EXERCISE DIRECTIONS: Report every line of the records that contains the word "False".

[Opening EXERCISE DATA section]

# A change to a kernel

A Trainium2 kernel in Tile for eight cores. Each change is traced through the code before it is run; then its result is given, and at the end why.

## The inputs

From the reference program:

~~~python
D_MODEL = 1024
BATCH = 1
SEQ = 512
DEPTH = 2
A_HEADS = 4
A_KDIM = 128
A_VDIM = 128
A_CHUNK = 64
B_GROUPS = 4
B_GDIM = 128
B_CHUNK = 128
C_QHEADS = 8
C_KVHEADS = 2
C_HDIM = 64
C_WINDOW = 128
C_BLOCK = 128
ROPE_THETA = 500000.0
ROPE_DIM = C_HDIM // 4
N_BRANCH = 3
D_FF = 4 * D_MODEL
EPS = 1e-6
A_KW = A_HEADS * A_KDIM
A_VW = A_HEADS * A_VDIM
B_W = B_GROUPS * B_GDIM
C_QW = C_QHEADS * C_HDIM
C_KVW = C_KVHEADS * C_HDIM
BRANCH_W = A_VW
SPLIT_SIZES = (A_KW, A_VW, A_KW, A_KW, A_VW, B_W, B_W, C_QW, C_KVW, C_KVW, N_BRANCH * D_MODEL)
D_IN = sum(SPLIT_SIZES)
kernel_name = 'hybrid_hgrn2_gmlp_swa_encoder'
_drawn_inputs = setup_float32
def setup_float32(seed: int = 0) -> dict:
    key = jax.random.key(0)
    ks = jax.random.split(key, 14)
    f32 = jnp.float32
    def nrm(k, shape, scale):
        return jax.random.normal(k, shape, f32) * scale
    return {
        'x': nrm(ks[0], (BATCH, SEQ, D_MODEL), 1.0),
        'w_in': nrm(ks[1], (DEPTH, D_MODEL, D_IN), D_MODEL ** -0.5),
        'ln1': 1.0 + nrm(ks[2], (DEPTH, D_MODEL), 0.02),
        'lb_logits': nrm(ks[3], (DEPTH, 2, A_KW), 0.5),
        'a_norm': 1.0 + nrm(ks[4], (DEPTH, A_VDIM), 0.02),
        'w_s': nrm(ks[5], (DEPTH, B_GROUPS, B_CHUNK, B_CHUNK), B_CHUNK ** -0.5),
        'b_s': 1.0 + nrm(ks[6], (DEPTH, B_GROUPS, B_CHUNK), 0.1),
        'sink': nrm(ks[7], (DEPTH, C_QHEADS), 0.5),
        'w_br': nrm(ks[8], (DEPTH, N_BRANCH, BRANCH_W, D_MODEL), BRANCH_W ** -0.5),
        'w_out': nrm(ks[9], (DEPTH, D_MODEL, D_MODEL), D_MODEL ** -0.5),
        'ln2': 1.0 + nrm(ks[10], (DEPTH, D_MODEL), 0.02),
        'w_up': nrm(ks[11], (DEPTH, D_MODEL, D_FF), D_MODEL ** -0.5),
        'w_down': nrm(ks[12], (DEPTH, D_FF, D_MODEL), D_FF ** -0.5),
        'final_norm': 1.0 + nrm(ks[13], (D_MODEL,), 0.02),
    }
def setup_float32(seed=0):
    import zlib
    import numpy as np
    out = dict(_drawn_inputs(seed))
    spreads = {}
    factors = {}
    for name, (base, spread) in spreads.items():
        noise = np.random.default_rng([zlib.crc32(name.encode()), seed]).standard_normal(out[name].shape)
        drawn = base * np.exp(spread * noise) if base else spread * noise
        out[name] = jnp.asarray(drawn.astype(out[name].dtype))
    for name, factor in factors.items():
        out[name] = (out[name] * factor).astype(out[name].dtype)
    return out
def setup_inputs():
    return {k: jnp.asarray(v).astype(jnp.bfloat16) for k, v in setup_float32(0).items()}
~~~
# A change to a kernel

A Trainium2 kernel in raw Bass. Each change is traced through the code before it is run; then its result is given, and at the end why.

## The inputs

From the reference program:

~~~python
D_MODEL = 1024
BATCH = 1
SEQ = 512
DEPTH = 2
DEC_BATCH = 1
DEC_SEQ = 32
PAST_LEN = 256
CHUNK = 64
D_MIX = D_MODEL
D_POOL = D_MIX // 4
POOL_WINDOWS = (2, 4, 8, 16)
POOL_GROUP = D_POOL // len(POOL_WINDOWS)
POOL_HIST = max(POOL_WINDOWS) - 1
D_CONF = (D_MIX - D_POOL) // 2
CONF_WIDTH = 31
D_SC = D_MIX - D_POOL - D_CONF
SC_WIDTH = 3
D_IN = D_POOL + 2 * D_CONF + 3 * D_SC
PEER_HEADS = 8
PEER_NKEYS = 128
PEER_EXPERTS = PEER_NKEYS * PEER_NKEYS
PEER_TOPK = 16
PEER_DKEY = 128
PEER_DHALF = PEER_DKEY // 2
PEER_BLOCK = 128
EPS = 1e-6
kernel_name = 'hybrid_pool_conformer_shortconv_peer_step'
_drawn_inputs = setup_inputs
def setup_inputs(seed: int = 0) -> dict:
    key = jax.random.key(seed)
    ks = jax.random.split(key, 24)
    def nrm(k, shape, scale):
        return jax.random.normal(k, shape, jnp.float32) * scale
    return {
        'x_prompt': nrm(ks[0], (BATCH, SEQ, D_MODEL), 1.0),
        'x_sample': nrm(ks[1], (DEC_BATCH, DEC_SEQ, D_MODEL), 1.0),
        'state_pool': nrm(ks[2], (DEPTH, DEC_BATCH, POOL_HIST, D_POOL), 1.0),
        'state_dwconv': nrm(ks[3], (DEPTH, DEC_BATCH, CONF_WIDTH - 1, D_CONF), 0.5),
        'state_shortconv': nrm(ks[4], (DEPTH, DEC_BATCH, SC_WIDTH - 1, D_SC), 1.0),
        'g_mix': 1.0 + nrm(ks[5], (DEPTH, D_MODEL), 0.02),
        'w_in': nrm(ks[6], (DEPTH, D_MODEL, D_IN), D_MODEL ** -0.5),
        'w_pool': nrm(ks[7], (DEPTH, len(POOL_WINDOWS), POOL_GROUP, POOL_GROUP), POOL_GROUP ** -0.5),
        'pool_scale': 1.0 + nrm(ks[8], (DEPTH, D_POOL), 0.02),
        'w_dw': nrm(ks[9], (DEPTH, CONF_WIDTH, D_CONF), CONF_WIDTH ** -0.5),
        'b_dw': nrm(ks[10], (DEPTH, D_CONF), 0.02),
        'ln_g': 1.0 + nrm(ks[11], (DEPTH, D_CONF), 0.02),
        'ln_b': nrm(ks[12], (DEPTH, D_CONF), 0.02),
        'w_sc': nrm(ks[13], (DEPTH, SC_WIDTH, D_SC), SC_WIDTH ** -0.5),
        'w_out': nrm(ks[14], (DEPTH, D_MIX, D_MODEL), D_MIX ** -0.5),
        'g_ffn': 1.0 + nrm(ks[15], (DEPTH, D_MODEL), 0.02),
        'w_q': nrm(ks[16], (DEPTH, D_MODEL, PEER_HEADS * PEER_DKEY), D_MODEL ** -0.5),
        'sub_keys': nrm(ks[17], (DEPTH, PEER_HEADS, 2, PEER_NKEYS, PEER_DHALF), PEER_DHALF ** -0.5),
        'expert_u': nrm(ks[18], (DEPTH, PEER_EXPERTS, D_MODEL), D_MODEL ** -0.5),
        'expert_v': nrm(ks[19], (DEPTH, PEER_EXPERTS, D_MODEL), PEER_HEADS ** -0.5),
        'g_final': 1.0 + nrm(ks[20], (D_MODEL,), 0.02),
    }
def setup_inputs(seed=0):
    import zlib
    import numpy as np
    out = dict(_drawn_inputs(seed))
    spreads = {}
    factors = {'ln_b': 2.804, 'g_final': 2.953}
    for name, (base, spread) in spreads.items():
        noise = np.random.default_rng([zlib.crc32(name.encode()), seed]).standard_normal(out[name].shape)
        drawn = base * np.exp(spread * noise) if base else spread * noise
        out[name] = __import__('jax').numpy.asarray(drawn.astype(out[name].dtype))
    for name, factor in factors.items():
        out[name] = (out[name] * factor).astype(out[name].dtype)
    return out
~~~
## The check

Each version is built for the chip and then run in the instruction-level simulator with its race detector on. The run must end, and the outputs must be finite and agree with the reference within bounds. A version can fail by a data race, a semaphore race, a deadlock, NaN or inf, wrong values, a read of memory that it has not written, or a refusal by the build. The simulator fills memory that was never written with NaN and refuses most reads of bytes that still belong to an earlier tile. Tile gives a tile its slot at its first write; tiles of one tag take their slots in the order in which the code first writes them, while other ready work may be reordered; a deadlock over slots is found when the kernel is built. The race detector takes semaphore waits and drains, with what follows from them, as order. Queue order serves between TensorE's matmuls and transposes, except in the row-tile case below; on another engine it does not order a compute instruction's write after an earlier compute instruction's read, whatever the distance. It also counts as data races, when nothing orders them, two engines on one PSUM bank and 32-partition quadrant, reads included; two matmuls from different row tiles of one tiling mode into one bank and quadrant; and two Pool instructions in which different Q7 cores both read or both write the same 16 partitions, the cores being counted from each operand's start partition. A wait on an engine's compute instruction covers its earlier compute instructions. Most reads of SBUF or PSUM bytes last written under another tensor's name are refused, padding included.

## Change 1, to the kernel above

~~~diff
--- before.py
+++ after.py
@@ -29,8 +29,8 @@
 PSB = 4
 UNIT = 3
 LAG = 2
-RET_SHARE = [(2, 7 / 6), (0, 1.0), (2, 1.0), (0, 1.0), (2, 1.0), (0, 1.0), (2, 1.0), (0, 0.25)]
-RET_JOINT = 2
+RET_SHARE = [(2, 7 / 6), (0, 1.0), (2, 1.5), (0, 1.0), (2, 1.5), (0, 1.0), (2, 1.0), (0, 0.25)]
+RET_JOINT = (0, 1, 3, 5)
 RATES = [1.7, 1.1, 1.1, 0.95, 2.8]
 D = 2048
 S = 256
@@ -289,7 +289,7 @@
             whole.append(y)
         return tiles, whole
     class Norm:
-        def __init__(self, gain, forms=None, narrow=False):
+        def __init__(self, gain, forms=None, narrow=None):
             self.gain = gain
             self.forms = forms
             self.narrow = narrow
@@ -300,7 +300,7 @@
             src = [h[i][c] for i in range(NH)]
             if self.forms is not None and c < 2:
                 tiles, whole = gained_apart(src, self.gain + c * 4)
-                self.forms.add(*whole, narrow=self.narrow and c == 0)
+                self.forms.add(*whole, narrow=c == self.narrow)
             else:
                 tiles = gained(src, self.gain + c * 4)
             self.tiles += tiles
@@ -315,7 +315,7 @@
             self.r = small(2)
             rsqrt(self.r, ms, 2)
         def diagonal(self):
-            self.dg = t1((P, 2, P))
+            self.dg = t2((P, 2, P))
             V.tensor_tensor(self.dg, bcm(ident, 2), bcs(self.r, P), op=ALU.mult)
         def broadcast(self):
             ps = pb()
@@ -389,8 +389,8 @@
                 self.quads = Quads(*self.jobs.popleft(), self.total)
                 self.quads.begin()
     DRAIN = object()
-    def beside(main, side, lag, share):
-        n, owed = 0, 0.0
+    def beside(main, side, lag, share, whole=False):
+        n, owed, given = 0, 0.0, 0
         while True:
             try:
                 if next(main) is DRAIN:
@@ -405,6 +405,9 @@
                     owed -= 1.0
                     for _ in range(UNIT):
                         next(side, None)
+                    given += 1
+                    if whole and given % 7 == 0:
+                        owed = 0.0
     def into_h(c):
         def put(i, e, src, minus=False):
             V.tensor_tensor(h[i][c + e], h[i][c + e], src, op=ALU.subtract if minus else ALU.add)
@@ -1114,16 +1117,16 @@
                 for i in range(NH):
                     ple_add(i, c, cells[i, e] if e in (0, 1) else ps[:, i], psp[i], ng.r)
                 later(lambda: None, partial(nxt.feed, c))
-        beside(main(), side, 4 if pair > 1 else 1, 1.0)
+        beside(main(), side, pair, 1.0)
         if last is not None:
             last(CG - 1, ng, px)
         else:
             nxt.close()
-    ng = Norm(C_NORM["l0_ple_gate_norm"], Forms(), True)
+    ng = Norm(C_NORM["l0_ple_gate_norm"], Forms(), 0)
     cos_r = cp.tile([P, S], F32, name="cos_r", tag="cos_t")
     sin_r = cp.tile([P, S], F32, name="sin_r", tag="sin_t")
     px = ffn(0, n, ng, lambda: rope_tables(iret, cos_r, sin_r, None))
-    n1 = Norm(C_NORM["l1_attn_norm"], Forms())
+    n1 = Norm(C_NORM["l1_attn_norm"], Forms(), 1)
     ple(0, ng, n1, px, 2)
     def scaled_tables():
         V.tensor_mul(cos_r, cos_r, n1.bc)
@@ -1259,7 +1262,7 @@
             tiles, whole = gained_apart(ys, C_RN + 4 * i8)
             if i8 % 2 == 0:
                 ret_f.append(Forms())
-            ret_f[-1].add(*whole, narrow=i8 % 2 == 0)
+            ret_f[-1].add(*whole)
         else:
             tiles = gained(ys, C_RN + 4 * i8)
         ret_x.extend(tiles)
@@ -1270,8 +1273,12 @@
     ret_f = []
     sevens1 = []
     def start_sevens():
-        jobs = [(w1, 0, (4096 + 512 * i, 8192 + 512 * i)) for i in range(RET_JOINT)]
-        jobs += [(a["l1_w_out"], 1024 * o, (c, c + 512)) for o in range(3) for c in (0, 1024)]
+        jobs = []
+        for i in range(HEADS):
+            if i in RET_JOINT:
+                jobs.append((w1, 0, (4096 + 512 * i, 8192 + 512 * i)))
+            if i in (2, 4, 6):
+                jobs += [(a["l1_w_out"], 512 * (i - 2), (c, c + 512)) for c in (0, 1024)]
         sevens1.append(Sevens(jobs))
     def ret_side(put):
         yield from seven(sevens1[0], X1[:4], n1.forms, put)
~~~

[Closing EXERCISE DATA section]

COMPLETED TASK:
-        def __init__(self, gain, forms=None, narrow=False):
+    def beside(main, side, lag, share, whole=False):
         def put(i, e, src, minus=False):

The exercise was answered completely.